*** DATA EXCERPTS

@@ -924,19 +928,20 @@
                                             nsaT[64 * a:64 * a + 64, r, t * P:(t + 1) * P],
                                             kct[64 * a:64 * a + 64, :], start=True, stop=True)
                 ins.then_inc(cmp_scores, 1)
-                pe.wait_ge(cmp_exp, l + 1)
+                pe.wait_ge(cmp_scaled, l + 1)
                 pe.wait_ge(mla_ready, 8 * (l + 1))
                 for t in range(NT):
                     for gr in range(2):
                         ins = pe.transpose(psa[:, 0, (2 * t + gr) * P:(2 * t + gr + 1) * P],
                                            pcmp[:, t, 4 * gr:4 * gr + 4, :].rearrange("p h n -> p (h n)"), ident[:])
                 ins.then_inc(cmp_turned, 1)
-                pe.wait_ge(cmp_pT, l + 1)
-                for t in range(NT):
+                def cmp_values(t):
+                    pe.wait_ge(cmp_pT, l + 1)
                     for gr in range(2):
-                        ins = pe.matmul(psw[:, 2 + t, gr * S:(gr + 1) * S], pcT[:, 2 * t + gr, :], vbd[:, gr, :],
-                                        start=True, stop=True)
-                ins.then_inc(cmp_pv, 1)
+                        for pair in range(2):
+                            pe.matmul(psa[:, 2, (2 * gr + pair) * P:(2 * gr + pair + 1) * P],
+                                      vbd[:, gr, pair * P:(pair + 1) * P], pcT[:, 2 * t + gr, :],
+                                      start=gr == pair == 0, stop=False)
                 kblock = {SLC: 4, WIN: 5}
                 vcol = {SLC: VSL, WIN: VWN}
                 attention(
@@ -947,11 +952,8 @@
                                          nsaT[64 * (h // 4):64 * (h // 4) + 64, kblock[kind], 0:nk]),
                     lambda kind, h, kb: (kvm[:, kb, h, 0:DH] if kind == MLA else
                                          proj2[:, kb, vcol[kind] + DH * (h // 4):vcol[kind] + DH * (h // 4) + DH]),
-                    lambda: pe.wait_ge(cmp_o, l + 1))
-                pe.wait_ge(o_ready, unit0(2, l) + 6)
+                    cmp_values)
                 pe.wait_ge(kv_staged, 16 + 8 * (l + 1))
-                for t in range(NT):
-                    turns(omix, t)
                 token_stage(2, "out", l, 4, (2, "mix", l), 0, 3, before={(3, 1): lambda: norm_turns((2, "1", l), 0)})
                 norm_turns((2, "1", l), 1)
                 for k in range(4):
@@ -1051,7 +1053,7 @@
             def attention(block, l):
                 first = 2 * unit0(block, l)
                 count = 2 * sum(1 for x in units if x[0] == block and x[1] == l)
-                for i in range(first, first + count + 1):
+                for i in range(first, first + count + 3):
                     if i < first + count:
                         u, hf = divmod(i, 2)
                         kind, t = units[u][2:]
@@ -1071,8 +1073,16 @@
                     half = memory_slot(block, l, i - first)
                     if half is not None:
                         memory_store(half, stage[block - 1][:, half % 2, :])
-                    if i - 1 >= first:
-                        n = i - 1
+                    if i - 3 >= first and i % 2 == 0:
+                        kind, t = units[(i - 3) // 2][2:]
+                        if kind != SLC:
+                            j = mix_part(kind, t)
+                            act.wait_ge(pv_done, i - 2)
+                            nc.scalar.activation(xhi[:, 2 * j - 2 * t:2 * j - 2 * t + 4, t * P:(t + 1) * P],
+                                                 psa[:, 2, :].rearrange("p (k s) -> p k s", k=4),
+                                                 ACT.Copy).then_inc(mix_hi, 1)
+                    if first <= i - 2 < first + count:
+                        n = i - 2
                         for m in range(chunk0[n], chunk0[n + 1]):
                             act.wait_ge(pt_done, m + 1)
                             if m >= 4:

******

*EXERCISE DETAILS*
Wherever the string "stop" appears in a line of the records, copy that line.

*EXERCISE SOLUTION*
                                             kct[64 * a:64 * a + 64, :], start=True, stop=True)
-                                        start=True, stop=True)
+                                      start=gr == pair == 0, stop=False)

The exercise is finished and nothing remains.